(Data items)
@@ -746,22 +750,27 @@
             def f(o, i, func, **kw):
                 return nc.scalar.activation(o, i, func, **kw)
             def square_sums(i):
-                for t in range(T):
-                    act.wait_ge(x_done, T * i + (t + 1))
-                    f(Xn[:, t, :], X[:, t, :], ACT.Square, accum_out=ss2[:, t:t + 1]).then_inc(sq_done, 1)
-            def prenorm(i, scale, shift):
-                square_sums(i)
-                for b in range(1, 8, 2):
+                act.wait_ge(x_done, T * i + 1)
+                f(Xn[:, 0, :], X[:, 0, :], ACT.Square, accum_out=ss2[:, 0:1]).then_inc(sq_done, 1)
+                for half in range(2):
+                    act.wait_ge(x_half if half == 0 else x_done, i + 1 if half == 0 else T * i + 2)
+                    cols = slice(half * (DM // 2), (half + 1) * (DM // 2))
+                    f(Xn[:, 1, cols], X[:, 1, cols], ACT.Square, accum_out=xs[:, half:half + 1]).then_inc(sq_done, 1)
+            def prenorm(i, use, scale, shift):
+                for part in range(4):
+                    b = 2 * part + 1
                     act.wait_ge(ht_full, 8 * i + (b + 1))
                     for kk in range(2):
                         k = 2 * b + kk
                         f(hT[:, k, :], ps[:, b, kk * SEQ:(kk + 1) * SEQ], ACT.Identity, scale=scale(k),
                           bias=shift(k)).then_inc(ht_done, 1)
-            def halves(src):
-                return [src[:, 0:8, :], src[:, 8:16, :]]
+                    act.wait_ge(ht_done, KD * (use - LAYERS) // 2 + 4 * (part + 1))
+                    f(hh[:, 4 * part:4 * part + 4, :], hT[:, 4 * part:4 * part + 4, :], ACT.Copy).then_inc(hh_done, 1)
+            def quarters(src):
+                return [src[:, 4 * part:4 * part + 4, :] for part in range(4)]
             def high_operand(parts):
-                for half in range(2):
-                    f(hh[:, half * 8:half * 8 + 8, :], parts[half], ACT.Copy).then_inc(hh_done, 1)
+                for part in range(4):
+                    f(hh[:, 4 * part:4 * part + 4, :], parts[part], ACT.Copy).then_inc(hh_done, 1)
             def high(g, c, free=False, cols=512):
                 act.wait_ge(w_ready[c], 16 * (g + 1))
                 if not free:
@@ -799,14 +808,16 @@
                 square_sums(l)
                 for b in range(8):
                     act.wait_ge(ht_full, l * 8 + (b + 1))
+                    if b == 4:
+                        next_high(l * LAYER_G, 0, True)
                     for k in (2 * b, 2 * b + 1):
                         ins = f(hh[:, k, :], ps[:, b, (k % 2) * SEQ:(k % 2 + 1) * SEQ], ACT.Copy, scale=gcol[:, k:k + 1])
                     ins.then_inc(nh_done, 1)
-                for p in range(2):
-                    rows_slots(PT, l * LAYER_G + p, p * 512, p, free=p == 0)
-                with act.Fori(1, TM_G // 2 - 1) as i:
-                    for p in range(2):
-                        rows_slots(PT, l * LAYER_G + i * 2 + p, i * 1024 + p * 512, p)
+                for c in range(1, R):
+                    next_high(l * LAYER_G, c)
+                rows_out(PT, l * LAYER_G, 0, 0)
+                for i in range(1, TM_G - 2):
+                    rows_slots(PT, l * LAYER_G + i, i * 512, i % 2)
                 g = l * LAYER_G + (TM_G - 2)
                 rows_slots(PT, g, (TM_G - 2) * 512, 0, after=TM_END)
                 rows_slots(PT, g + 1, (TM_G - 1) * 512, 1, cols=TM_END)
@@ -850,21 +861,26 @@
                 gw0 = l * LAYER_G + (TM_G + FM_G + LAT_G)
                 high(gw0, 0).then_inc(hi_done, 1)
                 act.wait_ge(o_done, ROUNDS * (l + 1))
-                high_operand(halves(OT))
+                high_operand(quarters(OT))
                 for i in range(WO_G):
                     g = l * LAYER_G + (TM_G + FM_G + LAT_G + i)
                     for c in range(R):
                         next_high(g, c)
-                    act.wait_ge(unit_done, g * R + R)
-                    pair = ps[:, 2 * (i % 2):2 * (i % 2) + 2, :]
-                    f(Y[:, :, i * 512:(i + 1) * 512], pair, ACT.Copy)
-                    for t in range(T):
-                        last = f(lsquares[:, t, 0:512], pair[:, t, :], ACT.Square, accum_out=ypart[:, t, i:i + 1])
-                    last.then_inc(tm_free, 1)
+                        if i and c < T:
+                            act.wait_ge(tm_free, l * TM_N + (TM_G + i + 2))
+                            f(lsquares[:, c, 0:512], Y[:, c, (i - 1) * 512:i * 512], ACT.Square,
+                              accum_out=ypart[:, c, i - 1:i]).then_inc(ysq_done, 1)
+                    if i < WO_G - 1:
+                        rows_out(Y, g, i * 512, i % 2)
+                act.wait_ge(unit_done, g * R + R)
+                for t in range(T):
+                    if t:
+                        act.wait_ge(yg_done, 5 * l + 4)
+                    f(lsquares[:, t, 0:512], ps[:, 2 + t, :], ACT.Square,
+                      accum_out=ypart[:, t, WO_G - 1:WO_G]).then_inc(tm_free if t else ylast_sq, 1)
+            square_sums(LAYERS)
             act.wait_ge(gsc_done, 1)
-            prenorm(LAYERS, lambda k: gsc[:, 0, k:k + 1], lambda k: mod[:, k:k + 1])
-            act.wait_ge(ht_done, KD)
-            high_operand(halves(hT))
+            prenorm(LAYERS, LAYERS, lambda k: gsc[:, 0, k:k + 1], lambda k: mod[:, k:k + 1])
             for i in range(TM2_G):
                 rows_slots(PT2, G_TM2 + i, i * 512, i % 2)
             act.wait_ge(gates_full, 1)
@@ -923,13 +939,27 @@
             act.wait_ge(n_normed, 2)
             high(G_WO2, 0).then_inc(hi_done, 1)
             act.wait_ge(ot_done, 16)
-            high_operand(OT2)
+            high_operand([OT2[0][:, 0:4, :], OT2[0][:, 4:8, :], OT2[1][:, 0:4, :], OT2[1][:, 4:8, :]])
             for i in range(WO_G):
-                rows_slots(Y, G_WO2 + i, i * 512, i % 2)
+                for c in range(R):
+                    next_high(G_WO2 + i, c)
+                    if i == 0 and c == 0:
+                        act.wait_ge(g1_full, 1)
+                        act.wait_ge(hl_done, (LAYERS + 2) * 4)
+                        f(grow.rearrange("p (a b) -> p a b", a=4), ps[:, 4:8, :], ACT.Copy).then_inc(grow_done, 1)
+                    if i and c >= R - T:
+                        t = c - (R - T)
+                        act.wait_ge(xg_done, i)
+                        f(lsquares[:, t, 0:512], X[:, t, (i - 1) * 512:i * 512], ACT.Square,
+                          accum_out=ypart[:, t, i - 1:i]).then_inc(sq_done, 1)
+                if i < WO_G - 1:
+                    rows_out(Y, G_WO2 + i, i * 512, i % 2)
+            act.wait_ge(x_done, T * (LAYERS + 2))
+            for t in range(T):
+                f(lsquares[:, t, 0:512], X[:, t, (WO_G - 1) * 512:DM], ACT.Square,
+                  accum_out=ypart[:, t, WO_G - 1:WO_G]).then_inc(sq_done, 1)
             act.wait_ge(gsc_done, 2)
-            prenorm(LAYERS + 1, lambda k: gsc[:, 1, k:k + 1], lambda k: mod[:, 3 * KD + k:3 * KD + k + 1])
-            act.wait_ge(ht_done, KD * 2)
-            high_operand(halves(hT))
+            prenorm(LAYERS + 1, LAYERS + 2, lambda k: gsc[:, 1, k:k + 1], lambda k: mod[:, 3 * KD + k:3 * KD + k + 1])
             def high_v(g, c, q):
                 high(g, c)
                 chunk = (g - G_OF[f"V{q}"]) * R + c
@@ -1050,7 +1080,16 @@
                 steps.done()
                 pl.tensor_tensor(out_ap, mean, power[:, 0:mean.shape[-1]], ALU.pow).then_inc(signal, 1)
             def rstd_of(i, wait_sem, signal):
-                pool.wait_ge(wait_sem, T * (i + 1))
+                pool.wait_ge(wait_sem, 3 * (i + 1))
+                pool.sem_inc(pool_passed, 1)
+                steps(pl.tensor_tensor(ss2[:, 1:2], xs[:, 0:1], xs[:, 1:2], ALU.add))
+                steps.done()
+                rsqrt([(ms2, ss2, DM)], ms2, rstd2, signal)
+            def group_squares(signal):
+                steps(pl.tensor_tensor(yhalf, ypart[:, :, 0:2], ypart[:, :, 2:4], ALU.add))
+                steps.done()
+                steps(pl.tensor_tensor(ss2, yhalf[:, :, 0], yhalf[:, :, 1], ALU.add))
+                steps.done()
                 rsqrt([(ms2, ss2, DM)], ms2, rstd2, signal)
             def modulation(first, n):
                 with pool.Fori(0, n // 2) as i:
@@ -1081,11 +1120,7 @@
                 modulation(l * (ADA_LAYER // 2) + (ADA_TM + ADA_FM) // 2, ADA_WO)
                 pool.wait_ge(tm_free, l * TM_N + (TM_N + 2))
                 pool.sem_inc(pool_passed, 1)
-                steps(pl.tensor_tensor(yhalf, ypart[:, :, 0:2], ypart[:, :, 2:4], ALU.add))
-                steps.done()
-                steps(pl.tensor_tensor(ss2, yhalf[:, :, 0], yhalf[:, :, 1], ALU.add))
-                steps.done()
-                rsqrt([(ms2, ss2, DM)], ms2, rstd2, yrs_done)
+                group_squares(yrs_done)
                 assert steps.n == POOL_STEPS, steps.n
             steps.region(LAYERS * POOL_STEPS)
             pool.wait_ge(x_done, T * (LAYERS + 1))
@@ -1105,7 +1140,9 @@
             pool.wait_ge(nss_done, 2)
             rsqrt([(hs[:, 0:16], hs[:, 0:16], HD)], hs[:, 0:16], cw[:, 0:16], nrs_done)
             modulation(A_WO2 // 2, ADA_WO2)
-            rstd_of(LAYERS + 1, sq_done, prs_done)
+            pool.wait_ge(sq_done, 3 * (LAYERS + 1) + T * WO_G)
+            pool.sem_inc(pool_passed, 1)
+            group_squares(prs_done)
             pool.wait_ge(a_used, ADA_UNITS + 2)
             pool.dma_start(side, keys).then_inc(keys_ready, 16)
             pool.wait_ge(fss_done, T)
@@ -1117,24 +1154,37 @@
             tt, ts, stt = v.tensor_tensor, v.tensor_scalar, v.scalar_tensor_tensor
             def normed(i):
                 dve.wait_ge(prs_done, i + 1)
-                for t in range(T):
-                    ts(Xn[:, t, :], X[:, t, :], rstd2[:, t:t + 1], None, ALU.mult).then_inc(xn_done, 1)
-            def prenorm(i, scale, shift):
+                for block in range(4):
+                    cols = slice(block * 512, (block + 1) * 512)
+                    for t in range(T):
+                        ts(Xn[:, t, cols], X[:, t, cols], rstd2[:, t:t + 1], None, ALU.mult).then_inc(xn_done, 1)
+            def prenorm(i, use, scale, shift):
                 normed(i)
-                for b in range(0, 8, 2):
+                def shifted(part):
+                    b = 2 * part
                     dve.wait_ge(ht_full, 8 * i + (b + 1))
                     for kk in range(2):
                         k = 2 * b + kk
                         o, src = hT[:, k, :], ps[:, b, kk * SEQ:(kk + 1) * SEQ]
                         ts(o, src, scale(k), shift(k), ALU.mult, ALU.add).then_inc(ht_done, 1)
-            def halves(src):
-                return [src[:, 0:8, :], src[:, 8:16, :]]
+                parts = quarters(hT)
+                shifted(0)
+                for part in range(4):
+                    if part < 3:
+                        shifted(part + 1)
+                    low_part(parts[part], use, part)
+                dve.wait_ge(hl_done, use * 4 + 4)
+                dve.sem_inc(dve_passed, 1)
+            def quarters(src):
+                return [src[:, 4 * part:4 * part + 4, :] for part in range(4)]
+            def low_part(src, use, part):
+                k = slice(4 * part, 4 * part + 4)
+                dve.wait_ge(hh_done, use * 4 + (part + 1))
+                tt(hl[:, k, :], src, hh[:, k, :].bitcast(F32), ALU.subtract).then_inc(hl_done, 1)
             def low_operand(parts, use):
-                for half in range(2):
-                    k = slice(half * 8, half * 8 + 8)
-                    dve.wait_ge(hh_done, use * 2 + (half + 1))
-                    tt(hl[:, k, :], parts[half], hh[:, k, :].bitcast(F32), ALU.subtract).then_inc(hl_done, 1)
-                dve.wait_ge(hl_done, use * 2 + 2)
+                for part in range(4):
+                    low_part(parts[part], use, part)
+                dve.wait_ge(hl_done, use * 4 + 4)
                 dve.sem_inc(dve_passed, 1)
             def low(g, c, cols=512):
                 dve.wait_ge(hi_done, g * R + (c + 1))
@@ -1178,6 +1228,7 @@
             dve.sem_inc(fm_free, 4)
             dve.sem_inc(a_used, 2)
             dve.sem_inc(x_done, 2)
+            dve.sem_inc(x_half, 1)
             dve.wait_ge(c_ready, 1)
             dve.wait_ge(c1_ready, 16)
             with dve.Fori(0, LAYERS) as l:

Action item —
All lines from the one containing "dve.sem_inc(a_used, 2)" to the end of the records are to be duplicated exactly, and no other lines are to be given.

Your response —
             dve.sem_inc(a_used, 2)
             dve.sem_inc(x_done, 2)
+            dve.sem_inc(x_half, 1)
             dve.wait_ge(c_ready, 1)
             dve.wait_ge(c1_ready, 16)
             with dve.Fori(0, LAYERS) as l:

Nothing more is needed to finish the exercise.